▸ **Directions**
Every line below should be repeated exactly.

Records contained in a dataset:
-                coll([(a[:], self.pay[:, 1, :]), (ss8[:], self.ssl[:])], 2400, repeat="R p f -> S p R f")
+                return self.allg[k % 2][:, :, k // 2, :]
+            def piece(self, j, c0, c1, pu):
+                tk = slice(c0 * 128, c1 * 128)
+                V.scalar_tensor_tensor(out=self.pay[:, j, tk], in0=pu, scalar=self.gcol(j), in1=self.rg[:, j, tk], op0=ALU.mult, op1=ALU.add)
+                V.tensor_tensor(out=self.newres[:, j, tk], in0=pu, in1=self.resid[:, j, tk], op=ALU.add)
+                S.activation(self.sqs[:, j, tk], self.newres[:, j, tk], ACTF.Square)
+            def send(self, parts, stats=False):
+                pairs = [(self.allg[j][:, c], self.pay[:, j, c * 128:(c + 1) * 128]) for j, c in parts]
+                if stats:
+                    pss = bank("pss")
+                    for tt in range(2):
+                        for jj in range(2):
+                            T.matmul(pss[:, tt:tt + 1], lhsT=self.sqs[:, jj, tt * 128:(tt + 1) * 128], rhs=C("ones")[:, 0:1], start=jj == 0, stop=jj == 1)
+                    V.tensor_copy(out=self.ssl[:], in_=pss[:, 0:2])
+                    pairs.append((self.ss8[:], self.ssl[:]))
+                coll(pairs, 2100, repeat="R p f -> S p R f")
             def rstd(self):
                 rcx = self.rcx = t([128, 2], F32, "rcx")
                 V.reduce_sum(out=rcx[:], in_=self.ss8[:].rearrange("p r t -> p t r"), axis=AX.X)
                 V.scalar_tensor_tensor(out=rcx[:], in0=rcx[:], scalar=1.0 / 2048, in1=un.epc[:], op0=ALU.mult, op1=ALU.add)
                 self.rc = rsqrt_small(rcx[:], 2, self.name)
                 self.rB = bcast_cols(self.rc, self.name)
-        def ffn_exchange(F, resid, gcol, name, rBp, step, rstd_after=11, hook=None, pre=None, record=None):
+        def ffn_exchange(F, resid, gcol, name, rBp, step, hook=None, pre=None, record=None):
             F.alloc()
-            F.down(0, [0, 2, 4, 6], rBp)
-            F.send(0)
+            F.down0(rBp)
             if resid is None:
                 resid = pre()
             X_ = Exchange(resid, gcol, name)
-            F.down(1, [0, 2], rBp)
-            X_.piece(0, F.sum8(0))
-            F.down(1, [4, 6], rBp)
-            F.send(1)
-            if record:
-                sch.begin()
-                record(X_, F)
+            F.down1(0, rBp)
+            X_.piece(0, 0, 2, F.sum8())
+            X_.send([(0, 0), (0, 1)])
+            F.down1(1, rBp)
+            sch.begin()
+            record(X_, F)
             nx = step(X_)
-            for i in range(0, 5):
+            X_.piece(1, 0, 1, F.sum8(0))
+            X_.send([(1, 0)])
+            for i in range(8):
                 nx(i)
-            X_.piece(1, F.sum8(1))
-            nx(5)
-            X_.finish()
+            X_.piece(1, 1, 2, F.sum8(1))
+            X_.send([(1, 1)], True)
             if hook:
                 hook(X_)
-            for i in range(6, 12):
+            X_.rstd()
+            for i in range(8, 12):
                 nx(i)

▸ **Output of the task**
-                coll([(a[:], self.pay[:, 1, :]), (ss8[:], self.ssl[:])], 2400, repeat="R p f -> S p R f")
+                return self.allg[k % 2][:, :, k // 2, :]
+            def piece(self, j, c0, c1, pu):
+                tk = slice(c0 * 128, c1 * 128)
+                V.scalar_tensor_tensor(out=self.pay[:, j, tk], in0=pu, scalar=self.gcol(j), in1=self.rg[:, j, tk], op0=ALU.mult, op1=ALU.add)
+                V.tensor_tensor(out=self.newres[:, j, tk], in0=pu, in1=self.resid[:, j, tk], op=ALU.add)
+                S.activation(self.sqs[:, j, tk], self.newres[:, j, tk], ACTF.Square)
+            def send(self, parts, stats=False):
+                pairs = [(self.allg[j][:, c], self.pay[:, j, c * 128:(c + 1) * 128]) for j, c in parts]
+                if stats:
+                    pss = bank("pss")
+                    for tt in range(2):
+                        for jj in range(2):
+                            T.matmul(pss[:, tt:tt + 1], lhsT=self.sqs[:, jj, tt * 128:(tt + 1) * 128], rhs=C("ones")[:, 0:1], start=jj == 0, stop=jj == 1)
+                    V.tensor_copy(out=self.ssl[:], in_=pss[:, 0:2])
+                    pairs.append((self.ss8[:], self.ssl[:]))
+                coll(pairs, 2100, repeat="R p f -> S p R f")
             def rstd(self):
                 rcx = self.rcx = t([128, 2], F32, "rcx")
                 V.reduce_sum(out=rcx[:], in_=self.ss8[:].rearrange("p r t -> p t r"), axis=AX.X)
                 V.scalar_tensor_tensor(out=rcx[:], in0=rcx[:], scalar=1.0 / 2048, in1=un.epc[:], op0=ALU.mult, op1=ALU.add)
                 self.rc = rsqrt_small(rcx[:], 2, self.name)
                 self.rB = bcast_cols(self.rc, self.name)
-        def ffn_exchange(F, resid, gcol, name, rBp, step, rstd_after=11, hook=None, pre=None, record=None):
+        def ffn_exchange(F, resid, gcol, name, rBp, step, hook=None, pre=None, record=None):
             F.alloc()
-            F.down(0, [0, 2, 4, 6], rBp)
-            F.send(0)
+            F.down0(rBp)
             if resid is None:
                 resid = pre()
             X_ = Exchange(resid, gcol, name)
-            F.down(1, [0, 2], rBp)
-            X_.piece(0, F.sum8(0))
-            F.down(1, [4, 6], rBp)
-            F.send(1)
-            if record:
-                sch.begin()
-                record(X_, F)
+            F.down1(0, rBp)
+            X_.piece(0, 0, 2, F.sum8())
+            X_.send([(0, 0), (0, 1)])
+            F.down1(1, rBp)
+            sch.begin()
+            record(X_, F)
             nx = step(X_)
-            for i in range(0, 5):
+            X_.piece(1, 0, 1, F.sum8(0))
+            X_.send([(1, 0)])
+            for i in range(8):
                 nx(i)
-            X_.piece(1, F.sum8(1))
-            nx(5)
-            X_.finish()
+            X_.piece(1, 1, 2, F.sum8(1))
+            X_.send([(1, 1)], True)
             if hook:
                 hook(X_)
-            for i in range(6, 12):
+            X_.rstd()
+            for i in range(8, 12):
                 nx(i)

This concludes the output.